Stored items from a collection ▸
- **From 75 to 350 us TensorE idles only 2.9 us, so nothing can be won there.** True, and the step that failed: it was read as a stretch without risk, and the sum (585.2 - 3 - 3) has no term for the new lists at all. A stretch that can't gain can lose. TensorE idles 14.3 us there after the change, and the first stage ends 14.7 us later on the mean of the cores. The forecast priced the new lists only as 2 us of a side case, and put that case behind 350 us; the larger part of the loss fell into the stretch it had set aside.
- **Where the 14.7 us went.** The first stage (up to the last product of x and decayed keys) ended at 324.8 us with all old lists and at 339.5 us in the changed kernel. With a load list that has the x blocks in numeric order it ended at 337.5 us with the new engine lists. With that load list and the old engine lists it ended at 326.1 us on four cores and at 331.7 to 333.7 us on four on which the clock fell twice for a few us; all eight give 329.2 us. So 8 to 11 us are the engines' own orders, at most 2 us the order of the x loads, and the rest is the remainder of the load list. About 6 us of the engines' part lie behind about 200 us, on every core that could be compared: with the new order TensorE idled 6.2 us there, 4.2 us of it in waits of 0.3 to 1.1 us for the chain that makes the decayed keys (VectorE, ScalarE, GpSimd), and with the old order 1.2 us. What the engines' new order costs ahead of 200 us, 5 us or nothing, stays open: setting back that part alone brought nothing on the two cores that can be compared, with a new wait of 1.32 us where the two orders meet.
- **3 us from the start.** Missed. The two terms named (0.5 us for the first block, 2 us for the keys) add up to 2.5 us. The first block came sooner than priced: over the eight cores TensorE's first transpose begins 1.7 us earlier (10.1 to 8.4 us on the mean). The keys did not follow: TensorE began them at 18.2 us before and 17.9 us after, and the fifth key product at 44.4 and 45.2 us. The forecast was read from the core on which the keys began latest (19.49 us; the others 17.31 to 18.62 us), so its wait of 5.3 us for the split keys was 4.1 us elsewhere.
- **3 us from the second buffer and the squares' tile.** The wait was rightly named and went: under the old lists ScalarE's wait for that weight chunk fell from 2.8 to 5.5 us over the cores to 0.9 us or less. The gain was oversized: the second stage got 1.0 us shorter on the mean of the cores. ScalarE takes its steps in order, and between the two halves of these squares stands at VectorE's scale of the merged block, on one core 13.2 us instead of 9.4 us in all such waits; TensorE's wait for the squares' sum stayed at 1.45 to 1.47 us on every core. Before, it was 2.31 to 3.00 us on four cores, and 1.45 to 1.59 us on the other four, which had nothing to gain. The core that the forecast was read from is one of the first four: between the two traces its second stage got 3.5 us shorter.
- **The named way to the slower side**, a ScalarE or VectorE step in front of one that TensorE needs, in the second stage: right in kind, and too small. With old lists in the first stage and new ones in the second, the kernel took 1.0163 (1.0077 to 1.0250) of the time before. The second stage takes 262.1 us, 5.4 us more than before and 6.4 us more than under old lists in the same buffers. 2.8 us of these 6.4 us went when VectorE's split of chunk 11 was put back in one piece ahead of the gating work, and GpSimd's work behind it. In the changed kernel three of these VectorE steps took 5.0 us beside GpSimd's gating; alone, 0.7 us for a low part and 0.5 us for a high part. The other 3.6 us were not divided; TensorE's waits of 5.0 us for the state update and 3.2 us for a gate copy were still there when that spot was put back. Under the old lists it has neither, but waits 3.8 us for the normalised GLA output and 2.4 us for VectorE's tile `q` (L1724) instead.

Your task ▸ Lines in the data that include the word "priced" should all be copied.

Output below ▸
- **From 75 to 350 us TensorE idles only 2.9 us, so nothing can be won there.** True, and the step that failed: it was read as a stretch without risk, and the sum (585.2 - 3 - 3) has no term for the new lists at all. A stretch that can't gain can lose. TensorE idles 14.3 us there after the change, and the first stage ends 14.7 us later on the mean of the cores. The forecast priced the new lists only as 2 us of a side case, and put that case behind 350 us; the larger part of the loss fell into the stretch it had set aside.
- **3 us from the start.** Missed. The two terms named (0.5 us for the first block, 2 us for the keys) add up to 2.5 us. The first block came sooner than priced: over the eight cores TensorE's first transpose begins 1.7 us earlier (10.1 to 8.4 us on the mean). The keys did not follow: TensorE began them at 18.2 us before and 17.9 us after, and the fifth key product at 44.4 and 45.2 us. The forecast was read from the core on which the keys began latest (19.49 us; the others 17.31 to 18.62 us), so its wait of 5.3 us for the split keys was 4.1 us elsewhere.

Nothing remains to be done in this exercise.